Top of Given data

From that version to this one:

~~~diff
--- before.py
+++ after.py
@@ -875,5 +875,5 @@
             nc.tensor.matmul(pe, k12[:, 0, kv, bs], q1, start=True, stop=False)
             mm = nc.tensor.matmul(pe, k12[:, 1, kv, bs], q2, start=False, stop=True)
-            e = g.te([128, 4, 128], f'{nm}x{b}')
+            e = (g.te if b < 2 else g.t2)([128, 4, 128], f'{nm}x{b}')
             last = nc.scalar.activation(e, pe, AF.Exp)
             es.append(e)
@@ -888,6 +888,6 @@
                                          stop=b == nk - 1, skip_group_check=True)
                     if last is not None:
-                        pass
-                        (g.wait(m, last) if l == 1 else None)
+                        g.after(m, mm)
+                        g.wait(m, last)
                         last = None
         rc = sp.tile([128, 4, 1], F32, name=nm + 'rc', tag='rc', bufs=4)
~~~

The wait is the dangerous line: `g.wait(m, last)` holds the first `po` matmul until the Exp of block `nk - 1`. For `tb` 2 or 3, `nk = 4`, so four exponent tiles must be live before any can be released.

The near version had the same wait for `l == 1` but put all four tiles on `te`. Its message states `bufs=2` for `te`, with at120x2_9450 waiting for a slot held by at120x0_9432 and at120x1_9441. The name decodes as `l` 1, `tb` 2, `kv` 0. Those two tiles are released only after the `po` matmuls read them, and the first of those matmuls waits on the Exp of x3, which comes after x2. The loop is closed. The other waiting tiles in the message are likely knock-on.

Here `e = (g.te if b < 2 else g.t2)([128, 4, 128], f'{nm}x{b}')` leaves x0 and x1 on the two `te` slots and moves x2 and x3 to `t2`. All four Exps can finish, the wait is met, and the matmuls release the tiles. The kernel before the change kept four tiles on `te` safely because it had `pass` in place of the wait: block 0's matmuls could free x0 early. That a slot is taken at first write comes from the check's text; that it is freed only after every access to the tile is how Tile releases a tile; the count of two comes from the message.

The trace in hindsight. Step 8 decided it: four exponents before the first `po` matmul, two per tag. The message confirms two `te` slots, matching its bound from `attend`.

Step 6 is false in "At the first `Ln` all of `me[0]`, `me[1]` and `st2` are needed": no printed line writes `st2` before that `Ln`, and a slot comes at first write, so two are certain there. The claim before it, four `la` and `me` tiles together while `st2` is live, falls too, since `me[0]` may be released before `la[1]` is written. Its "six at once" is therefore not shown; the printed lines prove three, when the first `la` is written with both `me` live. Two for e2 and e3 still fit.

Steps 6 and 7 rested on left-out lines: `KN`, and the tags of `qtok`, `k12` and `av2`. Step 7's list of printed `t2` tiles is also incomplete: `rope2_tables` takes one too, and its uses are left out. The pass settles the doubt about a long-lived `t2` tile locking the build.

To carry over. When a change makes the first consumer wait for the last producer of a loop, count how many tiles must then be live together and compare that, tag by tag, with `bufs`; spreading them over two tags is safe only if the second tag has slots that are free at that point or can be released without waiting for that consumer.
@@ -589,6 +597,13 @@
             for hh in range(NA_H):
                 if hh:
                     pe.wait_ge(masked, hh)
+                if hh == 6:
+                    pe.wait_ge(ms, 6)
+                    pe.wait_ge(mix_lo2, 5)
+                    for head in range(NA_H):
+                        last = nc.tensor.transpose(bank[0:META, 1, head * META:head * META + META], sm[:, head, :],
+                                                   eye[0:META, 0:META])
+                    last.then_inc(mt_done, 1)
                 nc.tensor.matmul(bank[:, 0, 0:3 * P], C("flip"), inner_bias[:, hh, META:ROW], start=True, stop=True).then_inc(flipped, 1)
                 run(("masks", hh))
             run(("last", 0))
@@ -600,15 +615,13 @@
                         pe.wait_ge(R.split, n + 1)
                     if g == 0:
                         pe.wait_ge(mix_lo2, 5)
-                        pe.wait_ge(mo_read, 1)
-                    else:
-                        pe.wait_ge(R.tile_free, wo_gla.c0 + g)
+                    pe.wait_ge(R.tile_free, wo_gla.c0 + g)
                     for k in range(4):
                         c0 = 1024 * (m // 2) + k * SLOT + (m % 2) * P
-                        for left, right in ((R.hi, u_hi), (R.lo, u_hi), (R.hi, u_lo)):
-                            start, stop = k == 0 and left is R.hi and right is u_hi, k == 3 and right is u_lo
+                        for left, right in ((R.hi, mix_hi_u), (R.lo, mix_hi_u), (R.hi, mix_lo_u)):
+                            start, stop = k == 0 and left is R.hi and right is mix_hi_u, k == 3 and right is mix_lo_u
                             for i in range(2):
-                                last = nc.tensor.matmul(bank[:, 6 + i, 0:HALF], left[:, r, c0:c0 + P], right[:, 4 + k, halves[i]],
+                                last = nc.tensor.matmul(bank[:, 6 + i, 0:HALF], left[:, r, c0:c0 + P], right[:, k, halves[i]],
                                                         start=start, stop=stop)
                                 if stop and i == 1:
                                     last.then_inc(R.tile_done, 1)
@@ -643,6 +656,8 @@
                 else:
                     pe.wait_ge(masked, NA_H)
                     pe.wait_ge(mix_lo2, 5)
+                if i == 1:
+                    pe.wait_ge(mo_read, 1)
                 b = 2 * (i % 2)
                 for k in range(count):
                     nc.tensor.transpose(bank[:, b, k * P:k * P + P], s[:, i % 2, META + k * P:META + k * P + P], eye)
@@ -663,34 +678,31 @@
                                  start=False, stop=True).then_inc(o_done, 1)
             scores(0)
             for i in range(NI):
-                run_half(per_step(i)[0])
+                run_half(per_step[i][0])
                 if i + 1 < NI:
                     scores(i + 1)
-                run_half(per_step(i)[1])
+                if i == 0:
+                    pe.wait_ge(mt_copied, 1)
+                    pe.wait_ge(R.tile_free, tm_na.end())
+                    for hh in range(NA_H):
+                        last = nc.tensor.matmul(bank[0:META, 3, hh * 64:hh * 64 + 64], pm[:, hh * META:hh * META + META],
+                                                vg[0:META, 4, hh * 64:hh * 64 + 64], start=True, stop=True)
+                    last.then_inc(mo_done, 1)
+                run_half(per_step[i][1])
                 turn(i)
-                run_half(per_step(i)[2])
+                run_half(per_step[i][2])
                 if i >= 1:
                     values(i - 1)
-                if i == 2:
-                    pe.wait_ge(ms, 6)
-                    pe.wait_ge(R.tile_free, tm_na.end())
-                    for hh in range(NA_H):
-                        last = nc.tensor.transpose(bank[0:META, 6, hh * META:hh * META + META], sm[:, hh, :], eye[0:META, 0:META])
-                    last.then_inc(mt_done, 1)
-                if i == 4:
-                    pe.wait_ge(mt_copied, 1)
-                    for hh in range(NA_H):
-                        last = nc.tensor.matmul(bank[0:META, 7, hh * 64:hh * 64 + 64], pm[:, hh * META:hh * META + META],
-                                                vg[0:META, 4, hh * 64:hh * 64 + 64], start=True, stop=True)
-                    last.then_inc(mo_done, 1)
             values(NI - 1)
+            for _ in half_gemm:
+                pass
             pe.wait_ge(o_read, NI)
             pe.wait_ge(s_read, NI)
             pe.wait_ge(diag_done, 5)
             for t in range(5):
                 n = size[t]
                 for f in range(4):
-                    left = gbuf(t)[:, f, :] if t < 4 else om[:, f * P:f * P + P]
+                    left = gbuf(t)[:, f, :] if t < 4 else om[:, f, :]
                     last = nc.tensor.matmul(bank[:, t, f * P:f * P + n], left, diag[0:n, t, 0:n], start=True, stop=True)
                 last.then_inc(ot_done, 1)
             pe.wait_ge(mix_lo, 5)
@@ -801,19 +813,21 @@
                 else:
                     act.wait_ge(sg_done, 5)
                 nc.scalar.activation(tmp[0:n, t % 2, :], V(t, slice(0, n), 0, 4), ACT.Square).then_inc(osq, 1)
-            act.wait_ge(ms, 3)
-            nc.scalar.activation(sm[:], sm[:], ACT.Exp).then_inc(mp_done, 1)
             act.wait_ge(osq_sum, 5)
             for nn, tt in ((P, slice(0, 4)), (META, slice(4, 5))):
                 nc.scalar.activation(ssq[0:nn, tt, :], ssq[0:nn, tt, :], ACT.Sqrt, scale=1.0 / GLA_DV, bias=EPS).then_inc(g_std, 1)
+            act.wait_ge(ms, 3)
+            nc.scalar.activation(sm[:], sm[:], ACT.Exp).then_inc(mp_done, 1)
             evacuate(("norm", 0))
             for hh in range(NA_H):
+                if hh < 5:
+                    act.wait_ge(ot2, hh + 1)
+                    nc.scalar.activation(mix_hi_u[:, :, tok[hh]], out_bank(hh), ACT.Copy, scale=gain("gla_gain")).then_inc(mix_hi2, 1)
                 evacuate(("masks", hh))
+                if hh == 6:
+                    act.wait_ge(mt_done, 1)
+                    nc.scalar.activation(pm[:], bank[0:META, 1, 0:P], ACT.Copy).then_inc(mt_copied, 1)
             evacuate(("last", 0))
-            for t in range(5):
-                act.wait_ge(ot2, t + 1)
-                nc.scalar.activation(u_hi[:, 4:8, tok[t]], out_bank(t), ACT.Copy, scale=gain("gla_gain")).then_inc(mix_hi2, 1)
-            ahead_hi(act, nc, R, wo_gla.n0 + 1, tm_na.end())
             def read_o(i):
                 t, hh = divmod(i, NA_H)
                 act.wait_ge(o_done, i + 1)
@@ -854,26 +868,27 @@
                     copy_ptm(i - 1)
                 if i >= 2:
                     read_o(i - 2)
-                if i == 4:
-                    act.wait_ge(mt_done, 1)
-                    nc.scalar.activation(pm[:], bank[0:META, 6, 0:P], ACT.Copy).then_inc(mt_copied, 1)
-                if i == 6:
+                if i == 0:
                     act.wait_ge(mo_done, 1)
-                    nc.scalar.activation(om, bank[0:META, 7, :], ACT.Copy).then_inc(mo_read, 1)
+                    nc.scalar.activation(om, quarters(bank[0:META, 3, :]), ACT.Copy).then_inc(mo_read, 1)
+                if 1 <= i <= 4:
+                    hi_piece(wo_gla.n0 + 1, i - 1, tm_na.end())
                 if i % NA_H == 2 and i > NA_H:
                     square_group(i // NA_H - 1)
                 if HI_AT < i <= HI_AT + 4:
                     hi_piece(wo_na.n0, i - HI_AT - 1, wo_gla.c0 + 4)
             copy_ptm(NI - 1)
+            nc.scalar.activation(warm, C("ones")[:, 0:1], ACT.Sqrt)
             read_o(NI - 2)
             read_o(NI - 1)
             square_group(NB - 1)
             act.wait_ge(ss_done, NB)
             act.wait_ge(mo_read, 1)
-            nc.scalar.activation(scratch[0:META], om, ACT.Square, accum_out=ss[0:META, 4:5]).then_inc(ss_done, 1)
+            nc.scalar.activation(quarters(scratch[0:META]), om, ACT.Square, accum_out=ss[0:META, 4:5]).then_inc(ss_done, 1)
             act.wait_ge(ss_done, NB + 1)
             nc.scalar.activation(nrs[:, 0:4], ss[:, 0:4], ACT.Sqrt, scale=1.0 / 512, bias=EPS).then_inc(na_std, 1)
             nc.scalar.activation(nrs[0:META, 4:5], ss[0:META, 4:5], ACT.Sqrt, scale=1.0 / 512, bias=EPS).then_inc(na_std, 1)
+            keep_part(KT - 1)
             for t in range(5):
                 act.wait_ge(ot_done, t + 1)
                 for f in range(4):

Bottom of Given data

→ Exercise directions
From the records above, copy every line that includes the word "None".

→ Response
                     if last is not None:
-                        (g.wait(m, last) if l == 1 else None)
                         last = None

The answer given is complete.